**Exercise description**:
Please retype the data that follows, starting at the line containing "Verdict before the" and stopping after the last line.

Stored items from a collection

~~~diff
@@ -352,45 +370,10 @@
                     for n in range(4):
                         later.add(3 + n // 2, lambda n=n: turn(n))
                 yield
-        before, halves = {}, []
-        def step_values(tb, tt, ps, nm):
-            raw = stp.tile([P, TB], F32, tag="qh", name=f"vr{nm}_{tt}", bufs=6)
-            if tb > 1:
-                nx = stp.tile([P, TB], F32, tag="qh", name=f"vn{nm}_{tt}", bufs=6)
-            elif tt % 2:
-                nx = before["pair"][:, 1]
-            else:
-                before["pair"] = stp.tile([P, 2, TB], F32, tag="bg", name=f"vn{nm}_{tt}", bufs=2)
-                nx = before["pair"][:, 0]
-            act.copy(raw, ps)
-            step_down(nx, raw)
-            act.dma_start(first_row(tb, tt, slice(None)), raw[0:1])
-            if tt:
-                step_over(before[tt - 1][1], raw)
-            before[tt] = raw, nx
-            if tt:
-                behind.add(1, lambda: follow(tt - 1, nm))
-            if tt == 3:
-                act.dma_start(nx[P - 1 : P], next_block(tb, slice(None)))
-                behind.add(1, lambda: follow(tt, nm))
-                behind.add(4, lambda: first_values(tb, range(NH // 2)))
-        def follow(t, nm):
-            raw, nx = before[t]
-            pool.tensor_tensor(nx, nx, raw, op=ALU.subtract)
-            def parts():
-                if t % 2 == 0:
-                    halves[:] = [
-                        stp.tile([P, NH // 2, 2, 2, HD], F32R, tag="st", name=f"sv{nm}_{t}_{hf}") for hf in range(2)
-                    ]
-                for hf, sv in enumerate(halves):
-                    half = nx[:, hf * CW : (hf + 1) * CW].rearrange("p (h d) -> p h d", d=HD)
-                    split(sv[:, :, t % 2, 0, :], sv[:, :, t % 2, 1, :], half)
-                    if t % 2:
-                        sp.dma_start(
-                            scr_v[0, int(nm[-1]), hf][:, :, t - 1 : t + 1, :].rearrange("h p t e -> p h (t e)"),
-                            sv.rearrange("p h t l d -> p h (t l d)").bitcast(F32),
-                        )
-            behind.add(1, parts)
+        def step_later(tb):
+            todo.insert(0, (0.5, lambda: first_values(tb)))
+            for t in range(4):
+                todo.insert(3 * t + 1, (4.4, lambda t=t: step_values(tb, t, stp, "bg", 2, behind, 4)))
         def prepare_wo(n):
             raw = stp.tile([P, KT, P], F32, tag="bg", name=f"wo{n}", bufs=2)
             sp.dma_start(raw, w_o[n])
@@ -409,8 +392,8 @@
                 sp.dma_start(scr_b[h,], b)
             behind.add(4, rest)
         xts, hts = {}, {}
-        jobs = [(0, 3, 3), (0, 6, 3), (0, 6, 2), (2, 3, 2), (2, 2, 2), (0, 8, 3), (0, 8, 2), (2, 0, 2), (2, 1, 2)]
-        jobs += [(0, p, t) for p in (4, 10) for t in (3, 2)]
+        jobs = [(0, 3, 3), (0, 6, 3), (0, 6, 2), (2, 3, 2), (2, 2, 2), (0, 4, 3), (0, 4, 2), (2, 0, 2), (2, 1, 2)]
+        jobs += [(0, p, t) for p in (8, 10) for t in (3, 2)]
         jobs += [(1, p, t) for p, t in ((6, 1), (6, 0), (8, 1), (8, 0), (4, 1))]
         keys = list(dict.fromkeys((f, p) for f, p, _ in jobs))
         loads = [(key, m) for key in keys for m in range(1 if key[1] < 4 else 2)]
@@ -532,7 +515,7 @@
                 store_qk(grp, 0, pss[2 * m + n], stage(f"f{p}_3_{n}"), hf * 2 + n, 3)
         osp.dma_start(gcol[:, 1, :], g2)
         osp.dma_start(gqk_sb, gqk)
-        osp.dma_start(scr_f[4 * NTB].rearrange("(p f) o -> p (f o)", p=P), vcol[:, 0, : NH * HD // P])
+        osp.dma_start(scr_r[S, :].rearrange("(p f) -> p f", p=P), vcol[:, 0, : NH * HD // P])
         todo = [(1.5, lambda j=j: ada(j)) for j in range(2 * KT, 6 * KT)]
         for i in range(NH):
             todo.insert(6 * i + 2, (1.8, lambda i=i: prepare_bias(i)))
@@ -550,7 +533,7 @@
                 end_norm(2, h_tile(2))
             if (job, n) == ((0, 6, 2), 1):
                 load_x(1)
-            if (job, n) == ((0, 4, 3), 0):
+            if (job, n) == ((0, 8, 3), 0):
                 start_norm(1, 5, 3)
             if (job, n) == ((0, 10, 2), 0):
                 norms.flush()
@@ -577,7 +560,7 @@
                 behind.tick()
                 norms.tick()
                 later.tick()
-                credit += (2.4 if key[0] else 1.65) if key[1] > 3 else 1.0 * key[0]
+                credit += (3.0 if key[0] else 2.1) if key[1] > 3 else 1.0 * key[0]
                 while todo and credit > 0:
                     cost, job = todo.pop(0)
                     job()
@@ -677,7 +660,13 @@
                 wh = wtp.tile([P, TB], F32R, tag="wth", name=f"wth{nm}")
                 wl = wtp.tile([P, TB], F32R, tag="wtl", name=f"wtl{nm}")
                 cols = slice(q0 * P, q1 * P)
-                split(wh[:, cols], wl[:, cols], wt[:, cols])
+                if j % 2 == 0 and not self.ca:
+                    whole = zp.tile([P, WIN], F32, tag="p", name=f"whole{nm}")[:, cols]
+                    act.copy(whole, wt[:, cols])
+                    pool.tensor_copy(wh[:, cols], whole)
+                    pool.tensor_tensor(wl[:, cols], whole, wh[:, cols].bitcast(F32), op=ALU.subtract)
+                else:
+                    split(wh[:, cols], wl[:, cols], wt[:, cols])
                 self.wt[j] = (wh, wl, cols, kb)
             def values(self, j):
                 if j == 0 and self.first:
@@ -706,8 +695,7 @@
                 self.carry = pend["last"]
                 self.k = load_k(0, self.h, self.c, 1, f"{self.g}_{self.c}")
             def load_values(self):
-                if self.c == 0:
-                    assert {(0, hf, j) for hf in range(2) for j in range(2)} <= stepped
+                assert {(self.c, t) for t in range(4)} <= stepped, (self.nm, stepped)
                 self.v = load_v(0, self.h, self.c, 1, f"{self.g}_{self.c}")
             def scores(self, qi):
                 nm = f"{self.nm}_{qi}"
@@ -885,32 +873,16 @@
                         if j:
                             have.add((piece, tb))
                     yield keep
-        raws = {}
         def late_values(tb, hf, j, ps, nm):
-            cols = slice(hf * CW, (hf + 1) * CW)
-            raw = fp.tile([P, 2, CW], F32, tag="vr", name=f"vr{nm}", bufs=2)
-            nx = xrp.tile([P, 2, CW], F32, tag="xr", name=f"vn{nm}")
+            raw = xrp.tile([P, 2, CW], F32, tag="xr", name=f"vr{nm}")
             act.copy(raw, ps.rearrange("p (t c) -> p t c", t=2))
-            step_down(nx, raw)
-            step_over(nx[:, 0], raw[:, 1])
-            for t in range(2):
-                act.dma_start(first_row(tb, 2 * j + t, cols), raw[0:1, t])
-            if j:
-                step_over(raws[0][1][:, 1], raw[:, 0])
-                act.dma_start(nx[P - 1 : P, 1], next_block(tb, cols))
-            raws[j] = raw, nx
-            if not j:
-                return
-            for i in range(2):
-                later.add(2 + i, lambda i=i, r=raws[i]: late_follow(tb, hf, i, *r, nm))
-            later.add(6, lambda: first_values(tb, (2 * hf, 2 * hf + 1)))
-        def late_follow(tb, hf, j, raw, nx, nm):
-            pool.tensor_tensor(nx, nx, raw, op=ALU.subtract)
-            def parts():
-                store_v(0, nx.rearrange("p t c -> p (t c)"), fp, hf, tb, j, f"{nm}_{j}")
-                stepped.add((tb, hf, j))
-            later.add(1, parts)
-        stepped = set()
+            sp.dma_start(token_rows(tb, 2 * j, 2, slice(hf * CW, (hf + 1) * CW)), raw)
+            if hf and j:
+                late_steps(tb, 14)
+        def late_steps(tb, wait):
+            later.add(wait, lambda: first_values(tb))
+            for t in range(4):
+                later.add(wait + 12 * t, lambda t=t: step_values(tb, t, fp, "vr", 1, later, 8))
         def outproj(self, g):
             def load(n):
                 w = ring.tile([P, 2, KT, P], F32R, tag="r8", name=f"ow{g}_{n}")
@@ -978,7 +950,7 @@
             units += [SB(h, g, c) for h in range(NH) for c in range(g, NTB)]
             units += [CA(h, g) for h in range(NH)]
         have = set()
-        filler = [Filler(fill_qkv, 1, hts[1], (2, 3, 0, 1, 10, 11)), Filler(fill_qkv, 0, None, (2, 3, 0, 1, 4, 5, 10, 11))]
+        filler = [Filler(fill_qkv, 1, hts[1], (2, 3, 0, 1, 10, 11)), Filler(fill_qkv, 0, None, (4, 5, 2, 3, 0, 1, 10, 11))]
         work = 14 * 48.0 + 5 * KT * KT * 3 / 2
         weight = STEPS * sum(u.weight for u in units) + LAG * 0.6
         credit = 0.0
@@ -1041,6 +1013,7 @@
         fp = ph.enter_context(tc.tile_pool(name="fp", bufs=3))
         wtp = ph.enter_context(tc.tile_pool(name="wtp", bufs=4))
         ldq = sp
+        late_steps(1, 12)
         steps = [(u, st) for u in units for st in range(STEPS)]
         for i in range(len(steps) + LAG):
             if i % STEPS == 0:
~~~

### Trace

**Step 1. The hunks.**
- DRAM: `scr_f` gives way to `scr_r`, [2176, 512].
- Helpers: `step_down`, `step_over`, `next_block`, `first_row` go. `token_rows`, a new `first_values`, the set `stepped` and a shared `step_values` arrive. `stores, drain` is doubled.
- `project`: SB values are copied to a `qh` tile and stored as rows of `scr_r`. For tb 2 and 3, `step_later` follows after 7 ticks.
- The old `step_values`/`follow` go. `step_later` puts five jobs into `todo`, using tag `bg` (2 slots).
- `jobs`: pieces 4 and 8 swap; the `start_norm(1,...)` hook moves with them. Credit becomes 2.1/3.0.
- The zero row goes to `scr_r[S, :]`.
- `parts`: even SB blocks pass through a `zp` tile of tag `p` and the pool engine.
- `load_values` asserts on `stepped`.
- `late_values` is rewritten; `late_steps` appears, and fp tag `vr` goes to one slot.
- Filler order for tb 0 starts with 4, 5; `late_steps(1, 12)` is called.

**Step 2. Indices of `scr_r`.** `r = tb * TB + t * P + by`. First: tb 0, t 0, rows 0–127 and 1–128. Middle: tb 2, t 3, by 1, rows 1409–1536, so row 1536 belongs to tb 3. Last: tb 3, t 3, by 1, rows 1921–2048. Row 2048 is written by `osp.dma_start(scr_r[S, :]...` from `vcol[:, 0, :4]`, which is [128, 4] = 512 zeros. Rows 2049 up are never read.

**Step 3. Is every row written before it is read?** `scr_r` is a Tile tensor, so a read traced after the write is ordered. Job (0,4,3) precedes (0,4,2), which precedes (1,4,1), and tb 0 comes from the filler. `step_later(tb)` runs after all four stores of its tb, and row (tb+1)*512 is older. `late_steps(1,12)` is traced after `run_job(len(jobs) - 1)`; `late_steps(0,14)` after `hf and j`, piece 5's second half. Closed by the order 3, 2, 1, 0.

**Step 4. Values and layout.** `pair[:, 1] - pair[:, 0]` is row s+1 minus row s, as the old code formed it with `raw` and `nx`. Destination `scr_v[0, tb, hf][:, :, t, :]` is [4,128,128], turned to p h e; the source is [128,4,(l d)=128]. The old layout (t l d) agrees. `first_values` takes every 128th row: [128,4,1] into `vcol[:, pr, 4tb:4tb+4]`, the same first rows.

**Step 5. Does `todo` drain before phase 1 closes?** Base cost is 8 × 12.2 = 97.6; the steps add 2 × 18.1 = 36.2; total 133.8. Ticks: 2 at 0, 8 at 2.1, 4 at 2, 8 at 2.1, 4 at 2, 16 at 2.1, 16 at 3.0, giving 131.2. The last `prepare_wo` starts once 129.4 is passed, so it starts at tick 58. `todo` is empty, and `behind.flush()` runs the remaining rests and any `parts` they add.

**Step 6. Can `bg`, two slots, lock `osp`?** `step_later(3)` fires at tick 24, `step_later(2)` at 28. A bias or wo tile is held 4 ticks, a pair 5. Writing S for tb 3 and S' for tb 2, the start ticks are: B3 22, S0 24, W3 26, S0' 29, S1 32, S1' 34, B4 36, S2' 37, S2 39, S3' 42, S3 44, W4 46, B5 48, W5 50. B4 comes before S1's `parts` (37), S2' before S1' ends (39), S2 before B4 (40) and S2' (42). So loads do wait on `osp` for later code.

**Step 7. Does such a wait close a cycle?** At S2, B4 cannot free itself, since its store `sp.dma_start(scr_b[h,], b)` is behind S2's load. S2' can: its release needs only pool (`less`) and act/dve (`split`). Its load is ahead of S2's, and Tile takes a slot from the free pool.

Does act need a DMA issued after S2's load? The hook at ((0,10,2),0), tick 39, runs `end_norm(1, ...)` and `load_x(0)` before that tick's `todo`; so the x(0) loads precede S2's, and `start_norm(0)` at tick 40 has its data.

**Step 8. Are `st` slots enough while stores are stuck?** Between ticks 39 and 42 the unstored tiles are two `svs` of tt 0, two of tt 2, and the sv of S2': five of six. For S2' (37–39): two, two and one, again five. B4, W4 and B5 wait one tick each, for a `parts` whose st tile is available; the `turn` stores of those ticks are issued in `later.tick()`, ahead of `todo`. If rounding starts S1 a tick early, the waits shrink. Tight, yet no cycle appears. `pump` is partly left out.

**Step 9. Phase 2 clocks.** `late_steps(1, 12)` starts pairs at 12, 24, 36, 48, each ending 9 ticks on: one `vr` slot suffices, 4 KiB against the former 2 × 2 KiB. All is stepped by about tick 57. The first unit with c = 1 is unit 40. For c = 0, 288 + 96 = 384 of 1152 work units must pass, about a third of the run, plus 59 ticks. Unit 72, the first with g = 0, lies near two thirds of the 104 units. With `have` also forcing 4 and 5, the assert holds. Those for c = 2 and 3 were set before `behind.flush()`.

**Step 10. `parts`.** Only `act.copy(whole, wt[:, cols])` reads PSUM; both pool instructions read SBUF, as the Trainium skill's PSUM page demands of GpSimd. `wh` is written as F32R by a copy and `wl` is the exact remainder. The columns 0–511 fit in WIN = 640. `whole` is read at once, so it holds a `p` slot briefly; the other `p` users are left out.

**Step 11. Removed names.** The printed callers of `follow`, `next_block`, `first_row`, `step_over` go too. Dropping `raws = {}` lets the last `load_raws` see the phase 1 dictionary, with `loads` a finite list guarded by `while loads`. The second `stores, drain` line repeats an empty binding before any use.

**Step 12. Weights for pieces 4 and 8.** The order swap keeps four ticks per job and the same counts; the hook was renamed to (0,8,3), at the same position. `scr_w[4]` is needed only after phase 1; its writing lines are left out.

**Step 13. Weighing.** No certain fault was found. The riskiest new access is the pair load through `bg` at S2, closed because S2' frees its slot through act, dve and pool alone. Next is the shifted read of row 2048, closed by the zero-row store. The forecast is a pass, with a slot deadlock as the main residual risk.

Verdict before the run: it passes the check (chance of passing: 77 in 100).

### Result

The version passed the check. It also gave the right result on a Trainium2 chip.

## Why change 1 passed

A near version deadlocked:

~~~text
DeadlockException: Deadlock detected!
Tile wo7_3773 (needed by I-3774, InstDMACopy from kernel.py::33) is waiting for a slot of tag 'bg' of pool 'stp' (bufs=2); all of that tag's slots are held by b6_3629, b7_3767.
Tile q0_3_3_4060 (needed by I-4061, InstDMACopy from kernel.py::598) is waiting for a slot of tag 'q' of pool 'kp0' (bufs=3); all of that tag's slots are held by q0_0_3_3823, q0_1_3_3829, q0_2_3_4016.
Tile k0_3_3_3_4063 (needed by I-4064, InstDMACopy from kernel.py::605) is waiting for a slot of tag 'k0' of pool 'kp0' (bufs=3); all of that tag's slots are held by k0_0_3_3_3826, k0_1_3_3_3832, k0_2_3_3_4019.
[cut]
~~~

**Output of the exercise**:
Verdict before the run: it passes the check (chance of passing: 77 in 100).

### Result

The version passed the check. It also gave the right result on a Trainium2 chip.

## Why change 1 passed

A near version deadlocked:

~~~text
DeadlockException: Deadlock detected!
Tile wo7_3773 (needed by I-3774, InstDMACopy from kernel.py::33) is waiting for a slot of tag 'bg' of pool 'stp' (bufs=2); all of that tag's slots are held by b6_3629, b7_3767.
Tile q0_3_3_4060 (needed by I-4061, InstDMACopy from kernel.py::598) is waiting for a slot of tag 'q' of pool 'kp0' (bufs=3); all of that tag's slots are held by q0_0_3_3823, q0_1_3_3829, q0_2_3_4016.
Tile k0_3_3_3_4063 (needed by I-4064, InstDMACopy from kernel.py::605) is waiting for a slot of tag 'k0' of pool 'kp0' (bufs=3); all of that tag's slots are held by k0_0_3_3_3826, k0_1_3_3_3832, k0_2_3_3_4019.
[cut]
~~~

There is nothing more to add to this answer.